### Task goal
Copy nothing from the entries below except the lines from the one containing "- keep pace: Before" through the one containing "prediction was wrong.**", and copy those exactly.

Stored items from a collection
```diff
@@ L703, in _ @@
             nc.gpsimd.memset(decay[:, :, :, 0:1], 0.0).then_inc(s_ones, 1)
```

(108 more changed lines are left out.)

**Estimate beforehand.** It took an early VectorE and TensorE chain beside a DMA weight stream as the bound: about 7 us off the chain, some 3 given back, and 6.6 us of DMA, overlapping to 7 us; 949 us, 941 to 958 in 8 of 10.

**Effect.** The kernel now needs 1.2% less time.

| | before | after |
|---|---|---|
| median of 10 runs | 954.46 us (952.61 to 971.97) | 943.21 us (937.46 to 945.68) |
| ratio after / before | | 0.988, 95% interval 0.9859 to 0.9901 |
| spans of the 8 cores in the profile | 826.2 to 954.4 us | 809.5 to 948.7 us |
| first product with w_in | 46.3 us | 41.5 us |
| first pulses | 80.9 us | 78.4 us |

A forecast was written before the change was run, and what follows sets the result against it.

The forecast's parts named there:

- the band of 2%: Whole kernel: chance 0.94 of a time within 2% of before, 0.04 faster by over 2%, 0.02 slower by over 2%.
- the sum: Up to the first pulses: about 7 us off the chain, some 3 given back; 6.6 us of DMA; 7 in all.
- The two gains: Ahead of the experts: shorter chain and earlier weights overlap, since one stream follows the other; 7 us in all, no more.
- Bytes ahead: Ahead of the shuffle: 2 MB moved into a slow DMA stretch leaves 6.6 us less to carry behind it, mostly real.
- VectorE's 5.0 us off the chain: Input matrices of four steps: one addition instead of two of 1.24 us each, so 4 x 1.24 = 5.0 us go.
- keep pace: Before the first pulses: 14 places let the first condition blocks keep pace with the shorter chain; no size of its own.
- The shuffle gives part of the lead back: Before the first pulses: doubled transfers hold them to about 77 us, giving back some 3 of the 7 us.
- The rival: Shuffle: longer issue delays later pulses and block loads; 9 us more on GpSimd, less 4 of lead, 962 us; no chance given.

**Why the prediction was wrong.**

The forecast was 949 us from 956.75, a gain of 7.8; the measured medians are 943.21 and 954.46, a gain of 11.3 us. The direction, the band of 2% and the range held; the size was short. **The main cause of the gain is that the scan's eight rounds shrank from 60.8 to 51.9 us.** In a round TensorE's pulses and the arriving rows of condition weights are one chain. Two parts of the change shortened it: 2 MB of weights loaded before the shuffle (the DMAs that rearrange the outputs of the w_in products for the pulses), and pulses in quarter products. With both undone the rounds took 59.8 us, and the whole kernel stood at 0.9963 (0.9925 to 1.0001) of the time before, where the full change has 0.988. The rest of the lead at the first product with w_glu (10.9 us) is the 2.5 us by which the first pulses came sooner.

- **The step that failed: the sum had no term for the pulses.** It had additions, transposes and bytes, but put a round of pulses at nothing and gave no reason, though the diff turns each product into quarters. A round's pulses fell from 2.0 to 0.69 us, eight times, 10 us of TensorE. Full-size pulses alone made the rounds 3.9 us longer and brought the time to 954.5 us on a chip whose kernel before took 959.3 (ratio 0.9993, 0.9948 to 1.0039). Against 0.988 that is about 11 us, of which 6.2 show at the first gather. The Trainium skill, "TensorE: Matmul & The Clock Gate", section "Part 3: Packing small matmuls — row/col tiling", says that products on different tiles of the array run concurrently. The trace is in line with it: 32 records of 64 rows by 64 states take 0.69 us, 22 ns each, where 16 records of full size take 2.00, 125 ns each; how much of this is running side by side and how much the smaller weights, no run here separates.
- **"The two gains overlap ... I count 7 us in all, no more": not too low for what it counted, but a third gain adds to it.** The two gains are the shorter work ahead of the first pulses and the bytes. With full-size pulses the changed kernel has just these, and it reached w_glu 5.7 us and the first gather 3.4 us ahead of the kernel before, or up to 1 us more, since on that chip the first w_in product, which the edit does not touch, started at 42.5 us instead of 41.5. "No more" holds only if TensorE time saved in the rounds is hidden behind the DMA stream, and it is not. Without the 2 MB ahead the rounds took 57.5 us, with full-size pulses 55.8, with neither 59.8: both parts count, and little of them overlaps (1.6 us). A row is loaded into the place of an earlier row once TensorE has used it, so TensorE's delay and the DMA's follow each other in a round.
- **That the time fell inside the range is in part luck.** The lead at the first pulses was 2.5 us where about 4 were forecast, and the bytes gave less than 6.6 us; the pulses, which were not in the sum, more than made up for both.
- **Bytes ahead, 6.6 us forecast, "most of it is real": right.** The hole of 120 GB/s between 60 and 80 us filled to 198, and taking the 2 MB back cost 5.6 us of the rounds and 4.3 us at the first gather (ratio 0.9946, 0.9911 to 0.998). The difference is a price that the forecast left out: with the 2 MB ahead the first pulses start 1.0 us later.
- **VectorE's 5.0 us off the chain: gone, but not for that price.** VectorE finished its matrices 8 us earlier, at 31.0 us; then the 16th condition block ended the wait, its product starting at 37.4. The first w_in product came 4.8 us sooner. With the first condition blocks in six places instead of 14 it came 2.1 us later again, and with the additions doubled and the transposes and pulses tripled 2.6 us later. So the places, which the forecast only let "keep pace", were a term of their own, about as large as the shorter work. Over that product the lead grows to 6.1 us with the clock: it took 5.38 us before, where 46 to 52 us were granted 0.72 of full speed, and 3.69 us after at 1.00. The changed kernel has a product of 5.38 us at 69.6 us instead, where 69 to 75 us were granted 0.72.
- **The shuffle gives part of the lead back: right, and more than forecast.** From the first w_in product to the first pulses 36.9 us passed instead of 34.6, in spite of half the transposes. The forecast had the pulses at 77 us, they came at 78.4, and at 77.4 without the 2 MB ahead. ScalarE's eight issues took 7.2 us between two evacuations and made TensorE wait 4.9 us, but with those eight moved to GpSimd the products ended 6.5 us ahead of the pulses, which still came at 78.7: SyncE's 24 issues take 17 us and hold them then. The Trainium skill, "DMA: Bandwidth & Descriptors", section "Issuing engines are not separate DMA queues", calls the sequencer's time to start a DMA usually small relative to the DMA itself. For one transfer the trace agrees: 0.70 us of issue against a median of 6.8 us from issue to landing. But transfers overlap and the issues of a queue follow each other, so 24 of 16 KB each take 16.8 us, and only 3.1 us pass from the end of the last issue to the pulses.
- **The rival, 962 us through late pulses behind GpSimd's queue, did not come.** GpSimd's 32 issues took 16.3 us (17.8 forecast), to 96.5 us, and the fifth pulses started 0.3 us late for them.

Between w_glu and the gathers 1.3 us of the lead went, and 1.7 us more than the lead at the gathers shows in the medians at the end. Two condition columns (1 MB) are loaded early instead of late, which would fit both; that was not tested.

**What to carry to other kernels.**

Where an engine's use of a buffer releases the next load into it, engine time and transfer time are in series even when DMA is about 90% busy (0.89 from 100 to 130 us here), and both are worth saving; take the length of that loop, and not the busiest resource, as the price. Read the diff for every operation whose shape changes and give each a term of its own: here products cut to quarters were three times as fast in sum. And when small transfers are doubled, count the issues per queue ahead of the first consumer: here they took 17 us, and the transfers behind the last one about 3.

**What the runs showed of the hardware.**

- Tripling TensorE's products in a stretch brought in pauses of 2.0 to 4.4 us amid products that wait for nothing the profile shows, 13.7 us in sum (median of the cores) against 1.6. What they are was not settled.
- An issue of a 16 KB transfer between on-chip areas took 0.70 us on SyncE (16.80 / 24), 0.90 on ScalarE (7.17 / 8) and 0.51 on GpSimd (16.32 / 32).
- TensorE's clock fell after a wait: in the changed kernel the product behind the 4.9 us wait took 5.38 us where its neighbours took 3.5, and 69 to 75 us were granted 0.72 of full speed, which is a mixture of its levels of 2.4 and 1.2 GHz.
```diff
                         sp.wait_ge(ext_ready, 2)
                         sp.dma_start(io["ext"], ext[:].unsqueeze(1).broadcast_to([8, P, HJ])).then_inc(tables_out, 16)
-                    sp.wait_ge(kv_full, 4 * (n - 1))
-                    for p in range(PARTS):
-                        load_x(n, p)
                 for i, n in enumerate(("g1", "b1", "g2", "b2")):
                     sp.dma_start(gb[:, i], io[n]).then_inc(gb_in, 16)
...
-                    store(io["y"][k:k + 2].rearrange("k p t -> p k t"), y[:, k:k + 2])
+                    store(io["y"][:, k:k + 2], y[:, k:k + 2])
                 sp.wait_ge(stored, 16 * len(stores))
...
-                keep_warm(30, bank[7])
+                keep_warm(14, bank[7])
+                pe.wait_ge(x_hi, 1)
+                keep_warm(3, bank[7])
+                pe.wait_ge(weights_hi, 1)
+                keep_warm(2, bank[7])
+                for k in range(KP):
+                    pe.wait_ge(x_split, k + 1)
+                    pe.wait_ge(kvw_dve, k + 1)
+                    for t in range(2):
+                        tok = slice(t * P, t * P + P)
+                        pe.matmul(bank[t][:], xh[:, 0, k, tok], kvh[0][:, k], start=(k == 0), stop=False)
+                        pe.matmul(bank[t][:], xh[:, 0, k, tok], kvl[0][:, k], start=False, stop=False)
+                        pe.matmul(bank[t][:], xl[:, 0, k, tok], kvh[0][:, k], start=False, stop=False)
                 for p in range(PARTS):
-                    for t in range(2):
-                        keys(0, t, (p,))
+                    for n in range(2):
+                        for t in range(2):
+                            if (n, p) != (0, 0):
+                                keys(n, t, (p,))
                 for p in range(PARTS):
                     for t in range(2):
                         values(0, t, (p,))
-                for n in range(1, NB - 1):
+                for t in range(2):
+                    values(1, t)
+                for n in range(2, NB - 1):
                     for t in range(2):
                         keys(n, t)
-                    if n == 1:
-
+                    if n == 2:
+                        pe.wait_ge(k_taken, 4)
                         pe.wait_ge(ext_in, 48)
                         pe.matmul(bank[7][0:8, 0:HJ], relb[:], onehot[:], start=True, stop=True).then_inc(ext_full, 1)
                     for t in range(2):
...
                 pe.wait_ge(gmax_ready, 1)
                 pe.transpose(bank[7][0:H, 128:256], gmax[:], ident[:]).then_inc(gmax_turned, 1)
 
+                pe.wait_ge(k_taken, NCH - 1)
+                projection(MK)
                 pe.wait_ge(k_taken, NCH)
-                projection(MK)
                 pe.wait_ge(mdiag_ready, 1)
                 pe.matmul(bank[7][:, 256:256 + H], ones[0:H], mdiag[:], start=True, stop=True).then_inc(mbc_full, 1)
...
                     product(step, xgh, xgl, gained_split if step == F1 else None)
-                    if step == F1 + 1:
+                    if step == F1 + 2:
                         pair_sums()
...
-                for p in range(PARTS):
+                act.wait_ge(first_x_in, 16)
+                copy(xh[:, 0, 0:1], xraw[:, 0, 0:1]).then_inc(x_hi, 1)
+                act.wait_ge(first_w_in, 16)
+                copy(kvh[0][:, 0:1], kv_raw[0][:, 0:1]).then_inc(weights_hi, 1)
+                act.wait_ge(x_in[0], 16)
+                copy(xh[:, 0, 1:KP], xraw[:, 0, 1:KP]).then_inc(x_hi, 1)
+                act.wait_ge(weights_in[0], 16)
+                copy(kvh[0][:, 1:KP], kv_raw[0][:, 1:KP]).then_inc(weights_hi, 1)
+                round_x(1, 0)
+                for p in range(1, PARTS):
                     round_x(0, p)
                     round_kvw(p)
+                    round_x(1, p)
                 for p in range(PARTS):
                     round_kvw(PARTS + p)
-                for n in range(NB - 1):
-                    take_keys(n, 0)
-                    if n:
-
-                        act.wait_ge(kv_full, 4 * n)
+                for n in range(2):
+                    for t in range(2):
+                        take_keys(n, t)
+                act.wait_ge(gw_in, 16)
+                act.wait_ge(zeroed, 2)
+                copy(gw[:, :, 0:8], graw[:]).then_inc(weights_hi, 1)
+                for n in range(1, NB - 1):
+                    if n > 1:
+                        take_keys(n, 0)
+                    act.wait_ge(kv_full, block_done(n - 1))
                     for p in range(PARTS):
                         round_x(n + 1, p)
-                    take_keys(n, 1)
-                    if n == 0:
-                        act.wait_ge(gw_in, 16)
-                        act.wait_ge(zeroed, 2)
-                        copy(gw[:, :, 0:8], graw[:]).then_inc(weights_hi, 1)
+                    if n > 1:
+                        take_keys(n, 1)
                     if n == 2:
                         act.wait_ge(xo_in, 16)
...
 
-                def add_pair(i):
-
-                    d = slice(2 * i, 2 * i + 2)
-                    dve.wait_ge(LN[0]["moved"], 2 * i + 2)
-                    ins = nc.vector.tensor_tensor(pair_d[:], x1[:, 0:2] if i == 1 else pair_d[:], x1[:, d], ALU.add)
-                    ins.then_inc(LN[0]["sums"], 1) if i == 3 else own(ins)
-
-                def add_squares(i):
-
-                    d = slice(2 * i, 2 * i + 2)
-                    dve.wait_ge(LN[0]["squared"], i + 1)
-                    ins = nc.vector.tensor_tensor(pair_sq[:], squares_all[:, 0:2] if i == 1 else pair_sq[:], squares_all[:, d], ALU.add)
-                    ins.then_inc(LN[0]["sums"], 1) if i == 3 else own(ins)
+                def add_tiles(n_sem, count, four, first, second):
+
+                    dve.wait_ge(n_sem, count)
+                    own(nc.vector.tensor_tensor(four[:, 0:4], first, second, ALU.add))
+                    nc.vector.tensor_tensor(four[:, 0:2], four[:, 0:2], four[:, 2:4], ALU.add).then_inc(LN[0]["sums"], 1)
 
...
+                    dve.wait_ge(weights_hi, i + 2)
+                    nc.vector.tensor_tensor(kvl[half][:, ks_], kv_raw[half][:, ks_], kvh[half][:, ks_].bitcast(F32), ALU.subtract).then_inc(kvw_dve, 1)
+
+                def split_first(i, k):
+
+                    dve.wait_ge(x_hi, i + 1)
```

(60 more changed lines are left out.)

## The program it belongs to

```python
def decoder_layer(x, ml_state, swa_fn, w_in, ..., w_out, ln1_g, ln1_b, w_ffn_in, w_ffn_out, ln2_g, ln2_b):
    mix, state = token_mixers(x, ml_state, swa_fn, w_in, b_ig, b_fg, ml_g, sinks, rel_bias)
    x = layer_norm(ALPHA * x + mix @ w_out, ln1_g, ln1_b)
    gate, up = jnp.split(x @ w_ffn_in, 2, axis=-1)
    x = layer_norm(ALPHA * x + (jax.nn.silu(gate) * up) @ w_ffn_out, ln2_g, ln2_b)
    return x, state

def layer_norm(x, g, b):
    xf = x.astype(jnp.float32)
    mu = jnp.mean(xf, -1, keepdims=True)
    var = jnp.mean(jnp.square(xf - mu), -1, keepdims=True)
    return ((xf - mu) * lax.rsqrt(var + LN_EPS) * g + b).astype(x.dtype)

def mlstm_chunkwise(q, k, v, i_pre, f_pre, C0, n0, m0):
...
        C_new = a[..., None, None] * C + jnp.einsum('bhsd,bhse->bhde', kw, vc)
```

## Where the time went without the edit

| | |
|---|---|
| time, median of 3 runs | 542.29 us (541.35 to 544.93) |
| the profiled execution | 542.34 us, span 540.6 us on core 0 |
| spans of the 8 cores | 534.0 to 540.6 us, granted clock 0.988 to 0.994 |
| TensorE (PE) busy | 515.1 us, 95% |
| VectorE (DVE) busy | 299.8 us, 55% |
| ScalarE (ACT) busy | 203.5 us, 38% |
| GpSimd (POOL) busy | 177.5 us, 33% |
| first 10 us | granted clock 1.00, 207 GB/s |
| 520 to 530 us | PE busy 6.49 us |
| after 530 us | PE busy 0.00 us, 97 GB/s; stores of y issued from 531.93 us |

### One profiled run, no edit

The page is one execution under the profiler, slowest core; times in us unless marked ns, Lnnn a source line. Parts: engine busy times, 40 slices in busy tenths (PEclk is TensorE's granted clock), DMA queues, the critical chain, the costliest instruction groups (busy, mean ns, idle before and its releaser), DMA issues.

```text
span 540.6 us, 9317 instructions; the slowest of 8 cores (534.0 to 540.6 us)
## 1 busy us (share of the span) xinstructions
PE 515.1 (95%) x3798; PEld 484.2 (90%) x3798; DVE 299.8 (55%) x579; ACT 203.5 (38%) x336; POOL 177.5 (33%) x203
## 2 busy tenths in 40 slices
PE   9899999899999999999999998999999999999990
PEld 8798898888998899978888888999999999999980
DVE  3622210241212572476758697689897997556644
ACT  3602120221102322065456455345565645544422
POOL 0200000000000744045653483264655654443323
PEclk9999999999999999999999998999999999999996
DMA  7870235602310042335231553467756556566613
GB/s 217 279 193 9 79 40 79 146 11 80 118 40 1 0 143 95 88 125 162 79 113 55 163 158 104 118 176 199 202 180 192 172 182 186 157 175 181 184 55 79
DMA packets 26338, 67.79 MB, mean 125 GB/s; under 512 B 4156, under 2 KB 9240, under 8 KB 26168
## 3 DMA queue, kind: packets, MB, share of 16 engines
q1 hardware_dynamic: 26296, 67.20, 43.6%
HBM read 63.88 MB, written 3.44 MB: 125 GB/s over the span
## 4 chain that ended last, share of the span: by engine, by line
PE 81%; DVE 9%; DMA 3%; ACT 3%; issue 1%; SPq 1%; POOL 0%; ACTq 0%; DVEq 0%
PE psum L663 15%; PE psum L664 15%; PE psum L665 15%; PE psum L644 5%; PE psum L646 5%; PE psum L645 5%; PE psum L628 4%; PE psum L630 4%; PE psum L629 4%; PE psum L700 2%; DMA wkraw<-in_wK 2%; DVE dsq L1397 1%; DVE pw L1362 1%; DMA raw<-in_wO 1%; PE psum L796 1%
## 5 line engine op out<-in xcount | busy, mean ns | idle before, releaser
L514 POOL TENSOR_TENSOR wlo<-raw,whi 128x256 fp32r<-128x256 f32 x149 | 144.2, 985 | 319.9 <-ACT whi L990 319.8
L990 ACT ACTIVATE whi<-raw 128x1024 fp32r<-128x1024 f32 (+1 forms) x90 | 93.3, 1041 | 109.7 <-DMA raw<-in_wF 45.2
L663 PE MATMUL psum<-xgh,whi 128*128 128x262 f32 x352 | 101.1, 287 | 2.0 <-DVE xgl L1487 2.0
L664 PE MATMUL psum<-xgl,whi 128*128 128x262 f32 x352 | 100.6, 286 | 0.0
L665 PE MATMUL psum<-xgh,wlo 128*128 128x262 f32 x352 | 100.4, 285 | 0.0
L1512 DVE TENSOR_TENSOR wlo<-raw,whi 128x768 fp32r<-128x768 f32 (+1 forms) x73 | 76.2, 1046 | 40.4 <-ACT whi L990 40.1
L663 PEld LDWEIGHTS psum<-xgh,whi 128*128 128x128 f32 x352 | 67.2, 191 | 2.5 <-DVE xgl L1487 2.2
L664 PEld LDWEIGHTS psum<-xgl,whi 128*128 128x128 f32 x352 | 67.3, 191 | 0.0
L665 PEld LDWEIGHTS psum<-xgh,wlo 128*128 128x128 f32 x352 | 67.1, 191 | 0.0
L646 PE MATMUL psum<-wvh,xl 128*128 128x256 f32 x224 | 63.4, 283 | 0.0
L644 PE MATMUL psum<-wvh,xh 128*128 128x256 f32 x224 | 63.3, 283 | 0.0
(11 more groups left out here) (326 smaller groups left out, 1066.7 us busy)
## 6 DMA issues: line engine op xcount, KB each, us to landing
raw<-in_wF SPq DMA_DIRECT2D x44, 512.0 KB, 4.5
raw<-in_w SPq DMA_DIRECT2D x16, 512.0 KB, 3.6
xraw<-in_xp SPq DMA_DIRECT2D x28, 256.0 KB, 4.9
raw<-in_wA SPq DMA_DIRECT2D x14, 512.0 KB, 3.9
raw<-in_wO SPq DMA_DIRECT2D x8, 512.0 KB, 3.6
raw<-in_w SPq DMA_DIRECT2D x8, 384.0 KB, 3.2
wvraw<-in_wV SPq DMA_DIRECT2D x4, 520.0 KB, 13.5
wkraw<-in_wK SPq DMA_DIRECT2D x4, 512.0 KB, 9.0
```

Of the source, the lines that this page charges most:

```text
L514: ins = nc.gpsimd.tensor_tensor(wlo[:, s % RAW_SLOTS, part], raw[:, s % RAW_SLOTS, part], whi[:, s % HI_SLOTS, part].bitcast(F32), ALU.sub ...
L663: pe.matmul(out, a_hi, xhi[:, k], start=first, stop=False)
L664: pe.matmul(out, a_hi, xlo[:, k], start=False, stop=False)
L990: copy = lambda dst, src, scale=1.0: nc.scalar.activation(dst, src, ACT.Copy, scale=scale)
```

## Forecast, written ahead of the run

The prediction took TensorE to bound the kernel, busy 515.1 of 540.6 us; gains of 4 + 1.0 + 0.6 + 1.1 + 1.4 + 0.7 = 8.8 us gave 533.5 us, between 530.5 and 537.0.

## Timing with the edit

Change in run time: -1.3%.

### Solution for this task
- keep pace: Before the first pulses: 14 places let the first condition blocks keep pace with the shorter chain; no size of its own.
- The shuffle gives part of the lead back: Before the first pulses: doubled transfers hold them to about 77 us, giving back some 3 of the 7 us.
- The rival: Shuffle: longer issue delays later pulses and block loads; 9 us more on GpSimd, less 4 of lead, 962 us; no chance given.

**Why the prediction was wrong.**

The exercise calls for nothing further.